*Your instructions*. Repeat exactly the lines below that lie between the line with "The version failed with a data race." and the line with "PsumBankConflict: PSUM bank", counting both of those lines as part of the answer.

*Dataset extract*.
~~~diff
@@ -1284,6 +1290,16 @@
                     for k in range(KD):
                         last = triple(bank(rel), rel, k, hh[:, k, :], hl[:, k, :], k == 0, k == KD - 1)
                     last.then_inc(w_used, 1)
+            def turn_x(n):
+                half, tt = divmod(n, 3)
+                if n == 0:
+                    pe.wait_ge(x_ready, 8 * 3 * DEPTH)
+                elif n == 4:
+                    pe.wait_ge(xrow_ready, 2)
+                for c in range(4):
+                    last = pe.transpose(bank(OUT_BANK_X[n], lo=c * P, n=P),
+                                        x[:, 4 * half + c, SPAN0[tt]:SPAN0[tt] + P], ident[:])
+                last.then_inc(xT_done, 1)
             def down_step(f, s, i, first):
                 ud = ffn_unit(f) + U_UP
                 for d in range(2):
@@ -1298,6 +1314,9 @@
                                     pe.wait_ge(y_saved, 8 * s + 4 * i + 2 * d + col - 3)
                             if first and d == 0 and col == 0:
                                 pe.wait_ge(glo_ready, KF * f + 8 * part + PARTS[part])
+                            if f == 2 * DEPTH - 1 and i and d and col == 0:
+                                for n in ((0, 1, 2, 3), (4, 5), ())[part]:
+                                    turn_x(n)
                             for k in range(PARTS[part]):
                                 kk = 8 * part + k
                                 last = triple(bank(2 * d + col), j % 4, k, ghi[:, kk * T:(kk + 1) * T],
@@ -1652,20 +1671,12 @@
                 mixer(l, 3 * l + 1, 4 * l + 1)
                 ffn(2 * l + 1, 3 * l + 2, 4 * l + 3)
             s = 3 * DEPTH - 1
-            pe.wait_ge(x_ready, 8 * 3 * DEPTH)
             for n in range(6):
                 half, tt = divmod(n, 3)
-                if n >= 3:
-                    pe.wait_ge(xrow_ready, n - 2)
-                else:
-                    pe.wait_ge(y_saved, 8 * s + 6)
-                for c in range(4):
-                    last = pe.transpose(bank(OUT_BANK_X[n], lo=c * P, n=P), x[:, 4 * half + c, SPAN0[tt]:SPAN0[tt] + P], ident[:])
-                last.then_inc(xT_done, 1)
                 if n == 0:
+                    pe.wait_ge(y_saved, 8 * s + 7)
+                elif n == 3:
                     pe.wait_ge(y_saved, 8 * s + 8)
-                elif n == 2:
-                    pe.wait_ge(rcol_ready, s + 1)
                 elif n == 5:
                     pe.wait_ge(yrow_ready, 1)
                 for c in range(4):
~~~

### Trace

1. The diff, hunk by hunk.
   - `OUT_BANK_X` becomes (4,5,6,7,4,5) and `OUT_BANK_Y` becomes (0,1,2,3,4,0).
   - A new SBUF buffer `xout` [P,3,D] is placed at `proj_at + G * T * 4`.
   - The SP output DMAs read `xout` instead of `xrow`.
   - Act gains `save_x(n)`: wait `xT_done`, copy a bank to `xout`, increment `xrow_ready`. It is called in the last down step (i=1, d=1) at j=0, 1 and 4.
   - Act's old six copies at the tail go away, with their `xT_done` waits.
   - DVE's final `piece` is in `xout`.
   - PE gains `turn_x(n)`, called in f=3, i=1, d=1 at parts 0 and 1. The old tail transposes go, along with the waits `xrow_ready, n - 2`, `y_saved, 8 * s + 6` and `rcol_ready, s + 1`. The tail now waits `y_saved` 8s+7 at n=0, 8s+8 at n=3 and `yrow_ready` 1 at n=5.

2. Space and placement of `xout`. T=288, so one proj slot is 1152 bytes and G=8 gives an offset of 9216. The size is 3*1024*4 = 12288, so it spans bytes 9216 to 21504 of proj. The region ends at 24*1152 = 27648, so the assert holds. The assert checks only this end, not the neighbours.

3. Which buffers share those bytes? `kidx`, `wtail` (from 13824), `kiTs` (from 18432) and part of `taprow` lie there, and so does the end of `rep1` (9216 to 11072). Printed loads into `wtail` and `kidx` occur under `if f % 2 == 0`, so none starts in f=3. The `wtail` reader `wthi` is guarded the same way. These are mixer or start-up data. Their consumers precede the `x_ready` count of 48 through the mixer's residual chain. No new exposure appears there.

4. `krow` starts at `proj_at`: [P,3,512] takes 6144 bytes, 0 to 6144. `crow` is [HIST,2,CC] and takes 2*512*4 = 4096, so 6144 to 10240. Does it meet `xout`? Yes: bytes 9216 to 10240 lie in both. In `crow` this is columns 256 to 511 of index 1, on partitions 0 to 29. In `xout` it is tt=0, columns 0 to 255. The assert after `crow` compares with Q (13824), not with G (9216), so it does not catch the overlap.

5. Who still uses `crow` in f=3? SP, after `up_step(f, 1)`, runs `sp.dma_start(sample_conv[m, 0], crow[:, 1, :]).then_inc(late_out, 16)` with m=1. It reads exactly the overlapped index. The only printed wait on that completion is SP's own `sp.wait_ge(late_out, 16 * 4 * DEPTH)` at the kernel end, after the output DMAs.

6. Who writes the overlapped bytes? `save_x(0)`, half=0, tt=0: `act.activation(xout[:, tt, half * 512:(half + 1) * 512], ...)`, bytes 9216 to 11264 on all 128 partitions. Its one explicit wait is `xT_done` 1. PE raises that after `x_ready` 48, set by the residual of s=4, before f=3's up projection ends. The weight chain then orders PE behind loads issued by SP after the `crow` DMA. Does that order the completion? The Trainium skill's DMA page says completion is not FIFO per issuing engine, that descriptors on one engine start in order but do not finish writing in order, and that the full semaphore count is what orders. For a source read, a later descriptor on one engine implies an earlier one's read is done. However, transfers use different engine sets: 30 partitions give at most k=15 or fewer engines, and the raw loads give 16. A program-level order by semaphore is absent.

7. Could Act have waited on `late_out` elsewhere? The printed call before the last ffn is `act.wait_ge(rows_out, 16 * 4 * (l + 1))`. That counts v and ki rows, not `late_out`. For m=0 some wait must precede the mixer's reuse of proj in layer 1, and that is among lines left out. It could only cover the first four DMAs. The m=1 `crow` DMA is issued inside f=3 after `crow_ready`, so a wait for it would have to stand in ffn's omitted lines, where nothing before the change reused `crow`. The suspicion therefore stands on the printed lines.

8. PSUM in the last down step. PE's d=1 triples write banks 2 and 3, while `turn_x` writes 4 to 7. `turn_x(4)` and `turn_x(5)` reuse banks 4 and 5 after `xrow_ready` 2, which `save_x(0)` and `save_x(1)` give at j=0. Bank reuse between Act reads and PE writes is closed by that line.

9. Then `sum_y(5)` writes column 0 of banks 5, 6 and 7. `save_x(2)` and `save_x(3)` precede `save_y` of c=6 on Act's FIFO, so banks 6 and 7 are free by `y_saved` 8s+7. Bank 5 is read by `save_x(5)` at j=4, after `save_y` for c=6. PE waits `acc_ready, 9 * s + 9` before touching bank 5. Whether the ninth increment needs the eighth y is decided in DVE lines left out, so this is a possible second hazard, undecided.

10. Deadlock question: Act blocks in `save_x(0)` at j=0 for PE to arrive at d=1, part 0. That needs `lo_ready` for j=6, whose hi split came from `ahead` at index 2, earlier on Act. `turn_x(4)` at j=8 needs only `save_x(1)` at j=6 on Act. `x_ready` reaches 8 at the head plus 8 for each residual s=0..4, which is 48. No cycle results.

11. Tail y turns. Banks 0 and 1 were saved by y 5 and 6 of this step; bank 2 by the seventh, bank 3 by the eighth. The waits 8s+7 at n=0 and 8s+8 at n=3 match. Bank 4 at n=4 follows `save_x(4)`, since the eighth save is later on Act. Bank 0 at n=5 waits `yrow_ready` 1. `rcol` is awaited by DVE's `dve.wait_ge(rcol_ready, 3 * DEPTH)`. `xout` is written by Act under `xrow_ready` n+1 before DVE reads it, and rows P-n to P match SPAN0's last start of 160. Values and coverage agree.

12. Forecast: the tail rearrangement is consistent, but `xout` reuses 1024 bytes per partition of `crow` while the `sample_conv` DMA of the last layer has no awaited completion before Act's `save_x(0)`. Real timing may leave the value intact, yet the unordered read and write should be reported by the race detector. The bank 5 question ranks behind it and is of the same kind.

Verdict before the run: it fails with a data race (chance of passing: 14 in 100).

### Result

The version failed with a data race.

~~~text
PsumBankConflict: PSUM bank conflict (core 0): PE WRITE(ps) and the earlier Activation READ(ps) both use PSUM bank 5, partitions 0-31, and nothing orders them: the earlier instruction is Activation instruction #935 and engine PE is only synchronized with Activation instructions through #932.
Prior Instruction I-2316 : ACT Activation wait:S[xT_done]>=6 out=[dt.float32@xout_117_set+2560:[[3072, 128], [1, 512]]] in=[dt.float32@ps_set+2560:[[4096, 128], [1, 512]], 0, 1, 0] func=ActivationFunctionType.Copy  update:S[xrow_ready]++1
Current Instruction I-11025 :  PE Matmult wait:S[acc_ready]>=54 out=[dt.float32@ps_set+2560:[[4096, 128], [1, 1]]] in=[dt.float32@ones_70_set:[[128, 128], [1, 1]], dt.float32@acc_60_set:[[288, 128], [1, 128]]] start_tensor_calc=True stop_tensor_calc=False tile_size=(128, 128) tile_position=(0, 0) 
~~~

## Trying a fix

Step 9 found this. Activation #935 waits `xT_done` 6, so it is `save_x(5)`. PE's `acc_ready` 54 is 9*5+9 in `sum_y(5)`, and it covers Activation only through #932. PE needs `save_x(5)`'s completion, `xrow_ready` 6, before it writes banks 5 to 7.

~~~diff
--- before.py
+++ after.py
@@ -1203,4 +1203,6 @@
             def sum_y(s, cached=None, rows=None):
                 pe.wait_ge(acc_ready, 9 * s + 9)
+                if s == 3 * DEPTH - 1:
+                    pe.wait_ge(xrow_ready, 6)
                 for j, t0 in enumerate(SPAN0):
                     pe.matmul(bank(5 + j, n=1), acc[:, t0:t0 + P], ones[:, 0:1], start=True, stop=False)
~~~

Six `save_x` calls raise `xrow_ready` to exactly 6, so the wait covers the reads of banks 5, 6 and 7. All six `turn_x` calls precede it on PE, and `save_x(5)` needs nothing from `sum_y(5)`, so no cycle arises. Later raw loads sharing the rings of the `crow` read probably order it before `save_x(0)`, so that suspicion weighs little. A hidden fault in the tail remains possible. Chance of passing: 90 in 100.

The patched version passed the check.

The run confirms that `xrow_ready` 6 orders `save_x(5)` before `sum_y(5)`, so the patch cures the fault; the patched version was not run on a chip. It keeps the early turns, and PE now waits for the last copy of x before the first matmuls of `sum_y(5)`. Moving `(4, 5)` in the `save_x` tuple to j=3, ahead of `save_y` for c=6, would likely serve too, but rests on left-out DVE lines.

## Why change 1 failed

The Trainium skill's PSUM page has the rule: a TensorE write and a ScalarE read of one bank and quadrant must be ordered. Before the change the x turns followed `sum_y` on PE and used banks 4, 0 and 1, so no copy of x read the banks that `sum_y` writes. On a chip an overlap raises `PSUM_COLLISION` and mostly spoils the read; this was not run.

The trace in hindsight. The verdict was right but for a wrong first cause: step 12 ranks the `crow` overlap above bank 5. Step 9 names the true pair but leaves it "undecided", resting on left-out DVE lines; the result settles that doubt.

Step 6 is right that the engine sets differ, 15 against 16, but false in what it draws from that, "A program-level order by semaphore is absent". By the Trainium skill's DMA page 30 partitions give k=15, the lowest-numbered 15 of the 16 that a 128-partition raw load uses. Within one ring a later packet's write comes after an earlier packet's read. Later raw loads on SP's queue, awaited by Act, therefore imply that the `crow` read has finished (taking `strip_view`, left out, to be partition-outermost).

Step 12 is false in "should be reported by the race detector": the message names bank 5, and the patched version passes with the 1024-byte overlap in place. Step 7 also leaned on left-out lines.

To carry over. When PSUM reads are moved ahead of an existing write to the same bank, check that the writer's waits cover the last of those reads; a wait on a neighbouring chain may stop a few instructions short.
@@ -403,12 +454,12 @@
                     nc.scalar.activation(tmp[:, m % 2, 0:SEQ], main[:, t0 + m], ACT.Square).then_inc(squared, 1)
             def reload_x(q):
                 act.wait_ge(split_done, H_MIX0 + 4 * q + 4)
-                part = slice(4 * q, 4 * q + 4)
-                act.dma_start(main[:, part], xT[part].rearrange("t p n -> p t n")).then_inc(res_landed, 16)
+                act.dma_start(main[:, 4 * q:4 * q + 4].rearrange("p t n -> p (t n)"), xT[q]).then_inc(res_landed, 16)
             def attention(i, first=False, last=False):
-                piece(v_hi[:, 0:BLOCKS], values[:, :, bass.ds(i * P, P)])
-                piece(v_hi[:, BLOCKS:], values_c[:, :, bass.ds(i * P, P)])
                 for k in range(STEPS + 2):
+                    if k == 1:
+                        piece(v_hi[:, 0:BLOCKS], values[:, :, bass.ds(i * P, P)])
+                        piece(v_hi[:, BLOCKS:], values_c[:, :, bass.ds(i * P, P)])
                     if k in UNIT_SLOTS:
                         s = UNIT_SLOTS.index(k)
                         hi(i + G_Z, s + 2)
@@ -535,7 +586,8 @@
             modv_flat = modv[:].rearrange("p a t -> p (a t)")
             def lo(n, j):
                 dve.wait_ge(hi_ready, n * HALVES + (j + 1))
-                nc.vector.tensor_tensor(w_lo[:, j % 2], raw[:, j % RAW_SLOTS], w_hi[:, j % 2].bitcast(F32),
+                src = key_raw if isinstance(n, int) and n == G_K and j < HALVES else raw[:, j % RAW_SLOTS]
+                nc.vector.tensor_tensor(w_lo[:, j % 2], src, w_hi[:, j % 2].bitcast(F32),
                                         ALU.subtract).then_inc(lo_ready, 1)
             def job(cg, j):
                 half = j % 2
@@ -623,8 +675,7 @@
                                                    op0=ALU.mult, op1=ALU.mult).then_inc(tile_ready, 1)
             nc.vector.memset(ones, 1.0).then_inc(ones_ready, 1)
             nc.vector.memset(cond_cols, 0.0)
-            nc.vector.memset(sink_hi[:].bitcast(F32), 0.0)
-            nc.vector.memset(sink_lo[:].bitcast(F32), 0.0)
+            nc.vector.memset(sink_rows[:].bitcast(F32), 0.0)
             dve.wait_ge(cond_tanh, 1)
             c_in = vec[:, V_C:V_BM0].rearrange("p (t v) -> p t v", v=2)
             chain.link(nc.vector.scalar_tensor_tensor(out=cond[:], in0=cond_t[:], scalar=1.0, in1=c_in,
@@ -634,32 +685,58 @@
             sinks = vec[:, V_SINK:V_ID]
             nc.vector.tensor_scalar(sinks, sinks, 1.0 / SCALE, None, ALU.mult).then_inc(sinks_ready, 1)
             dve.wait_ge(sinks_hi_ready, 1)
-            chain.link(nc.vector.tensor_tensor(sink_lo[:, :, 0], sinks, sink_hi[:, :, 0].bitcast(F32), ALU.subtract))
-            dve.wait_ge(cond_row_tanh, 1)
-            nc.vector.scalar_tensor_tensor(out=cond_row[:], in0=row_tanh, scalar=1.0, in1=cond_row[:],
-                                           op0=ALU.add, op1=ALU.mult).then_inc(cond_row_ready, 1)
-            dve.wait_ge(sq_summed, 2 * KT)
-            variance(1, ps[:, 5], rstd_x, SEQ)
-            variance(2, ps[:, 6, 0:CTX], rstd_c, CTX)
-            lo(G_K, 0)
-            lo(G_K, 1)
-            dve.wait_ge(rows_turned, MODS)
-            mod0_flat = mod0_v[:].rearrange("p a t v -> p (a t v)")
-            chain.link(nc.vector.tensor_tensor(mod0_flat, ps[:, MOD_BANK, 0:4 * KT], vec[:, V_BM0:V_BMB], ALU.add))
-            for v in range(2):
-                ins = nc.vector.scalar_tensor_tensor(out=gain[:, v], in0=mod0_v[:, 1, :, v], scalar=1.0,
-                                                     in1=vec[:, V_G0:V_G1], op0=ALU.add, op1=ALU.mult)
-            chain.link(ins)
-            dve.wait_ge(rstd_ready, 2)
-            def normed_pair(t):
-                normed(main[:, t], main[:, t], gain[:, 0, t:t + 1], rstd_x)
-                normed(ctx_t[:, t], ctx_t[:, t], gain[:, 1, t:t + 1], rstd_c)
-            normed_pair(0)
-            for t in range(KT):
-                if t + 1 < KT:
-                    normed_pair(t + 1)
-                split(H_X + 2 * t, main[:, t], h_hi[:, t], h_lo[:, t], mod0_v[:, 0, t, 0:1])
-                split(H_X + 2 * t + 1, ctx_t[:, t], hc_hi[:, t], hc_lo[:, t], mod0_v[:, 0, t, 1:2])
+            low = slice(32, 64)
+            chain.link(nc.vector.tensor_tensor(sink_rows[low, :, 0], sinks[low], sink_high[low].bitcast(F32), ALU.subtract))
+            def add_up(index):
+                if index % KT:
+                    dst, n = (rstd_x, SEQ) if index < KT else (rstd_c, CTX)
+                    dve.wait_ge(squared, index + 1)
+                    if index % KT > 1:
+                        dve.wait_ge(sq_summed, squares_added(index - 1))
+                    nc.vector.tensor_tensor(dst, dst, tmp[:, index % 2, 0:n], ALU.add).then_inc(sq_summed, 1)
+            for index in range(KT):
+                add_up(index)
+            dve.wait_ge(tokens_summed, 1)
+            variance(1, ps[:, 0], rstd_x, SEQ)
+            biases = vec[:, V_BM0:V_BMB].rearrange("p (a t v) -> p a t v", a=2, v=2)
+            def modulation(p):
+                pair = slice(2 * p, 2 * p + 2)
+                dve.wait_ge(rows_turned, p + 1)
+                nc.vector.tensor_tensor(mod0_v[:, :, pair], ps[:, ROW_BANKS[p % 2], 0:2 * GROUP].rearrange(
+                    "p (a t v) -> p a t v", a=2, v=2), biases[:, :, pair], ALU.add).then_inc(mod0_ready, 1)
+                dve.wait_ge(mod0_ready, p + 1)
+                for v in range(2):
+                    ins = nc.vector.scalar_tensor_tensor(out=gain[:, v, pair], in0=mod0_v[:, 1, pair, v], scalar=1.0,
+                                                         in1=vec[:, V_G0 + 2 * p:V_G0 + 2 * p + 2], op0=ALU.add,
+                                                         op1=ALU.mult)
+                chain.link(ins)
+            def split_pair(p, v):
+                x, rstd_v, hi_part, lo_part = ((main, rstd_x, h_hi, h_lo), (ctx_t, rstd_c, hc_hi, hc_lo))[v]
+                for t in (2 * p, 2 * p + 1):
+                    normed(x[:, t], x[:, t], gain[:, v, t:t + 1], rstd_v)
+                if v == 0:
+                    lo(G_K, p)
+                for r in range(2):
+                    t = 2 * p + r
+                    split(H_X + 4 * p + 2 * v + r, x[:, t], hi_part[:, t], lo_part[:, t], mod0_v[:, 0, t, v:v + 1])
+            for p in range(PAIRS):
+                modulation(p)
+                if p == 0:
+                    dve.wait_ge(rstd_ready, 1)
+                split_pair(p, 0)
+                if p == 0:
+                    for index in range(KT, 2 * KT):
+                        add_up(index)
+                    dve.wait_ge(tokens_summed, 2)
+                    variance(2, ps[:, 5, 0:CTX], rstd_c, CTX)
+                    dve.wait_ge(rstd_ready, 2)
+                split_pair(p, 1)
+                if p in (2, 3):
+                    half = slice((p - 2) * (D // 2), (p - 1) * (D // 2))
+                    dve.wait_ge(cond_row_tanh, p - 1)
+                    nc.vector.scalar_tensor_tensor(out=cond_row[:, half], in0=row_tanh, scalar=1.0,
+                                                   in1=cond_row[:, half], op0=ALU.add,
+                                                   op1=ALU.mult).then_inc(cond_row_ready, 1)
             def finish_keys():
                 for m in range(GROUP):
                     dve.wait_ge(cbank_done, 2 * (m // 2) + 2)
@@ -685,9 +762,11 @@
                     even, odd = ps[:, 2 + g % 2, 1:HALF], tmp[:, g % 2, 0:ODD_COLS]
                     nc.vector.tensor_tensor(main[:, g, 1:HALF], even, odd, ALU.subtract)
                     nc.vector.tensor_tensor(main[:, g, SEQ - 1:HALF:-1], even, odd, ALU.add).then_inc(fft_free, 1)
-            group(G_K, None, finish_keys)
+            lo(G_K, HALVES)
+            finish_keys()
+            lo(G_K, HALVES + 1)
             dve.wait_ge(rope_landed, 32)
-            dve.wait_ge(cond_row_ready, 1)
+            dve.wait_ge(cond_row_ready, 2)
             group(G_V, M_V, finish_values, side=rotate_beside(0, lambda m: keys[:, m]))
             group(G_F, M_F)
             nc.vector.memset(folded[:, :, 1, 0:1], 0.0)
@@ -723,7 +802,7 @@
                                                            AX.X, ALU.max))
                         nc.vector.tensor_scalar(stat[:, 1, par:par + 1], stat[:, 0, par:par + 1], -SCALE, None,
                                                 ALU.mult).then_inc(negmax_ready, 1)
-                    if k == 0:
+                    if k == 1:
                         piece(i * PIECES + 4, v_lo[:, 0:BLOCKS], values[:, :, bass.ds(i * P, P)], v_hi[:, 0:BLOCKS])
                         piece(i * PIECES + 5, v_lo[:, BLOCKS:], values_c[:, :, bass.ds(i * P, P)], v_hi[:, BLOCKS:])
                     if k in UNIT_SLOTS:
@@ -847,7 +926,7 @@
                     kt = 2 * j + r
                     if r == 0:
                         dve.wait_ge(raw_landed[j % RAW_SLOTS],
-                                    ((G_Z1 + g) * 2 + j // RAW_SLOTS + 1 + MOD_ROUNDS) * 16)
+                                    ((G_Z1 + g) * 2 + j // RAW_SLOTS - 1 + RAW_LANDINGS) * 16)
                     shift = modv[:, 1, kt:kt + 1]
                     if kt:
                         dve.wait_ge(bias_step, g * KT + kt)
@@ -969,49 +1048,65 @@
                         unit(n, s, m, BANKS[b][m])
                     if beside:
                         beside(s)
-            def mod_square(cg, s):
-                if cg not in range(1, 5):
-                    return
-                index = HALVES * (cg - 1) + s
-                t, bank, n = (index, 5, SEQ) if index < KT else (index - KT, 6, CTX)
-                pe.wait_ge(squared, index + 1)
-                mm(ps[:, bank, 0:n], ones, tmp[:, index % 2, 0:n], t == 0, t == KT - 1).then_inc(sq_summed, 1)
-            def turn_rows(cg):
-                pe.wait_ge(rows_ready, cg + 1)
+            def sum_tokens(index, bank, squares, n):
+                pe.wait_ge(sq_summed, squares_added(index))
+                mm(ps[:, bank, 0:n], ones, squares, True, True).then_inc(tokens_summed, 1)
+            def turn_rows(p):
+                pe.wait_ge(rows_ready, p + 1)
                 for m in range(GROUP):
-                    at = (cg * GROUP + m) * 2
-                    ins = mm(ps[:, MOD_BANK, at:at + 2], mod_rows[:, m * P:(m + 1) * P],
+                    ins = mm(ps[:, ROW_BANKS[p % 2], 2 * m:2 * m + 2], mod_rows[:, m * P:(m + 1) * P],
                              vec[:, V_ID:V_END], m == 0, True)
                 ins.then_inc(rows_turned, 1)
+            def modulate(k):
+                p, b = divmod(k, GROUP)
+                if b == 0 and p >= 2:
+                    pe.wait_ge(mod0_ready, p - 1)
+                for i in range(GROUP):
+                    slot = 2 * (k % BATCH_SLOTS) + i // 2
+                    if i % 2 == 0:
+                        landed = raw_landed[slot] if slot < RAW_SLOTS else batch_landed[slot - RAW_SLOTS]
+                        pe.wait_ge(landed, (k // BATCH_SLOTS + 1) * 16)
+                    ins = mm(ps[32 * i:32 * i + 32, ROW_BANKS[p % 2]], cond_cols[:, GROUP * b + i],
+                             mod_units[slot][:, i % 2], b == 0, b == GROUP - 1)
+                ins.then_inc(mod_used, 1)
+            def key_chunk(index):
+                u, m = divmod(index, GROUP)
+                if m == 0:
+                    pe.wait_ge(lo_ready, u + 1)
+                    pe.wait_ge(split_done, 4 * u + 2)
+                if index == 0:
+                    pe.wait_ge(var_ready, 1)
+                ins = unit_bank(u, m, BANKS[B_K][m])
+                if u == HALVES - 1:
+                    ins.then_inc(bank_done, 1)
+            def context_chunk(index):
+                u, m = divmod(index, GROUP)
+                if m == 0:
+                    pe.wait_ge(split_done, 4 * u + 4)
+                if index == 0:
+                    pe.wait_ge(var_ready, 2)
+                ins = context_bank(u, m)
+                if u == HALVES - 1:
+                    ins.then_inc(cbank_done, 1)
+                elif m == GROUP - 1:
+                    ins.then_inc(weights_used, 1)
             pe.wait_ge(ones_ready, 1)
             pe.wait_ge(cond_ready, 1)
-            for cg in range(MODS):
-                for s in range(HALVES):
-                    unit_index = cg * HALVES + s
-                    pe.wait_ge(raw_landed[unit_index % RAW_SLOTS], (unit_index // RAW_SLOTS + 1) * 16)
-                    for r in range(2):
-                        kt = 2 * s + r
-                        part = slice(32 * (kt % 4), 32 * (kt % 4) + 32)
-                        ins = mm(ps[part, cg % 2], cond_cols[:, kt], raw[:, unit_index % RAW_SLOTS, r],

*Task output*.
The version failed with a data race.

~~~text
PsumBankConflict: PSUM bank conflict (core 0): PE WRITE(ps) and the earlier Activation READ(ps) both use PSUM bank 5, partitions 0-31, and nothing orders them: the earlier instruction is Activation instruction #935 and engine PE is only synchronized with Activation instructions through #932.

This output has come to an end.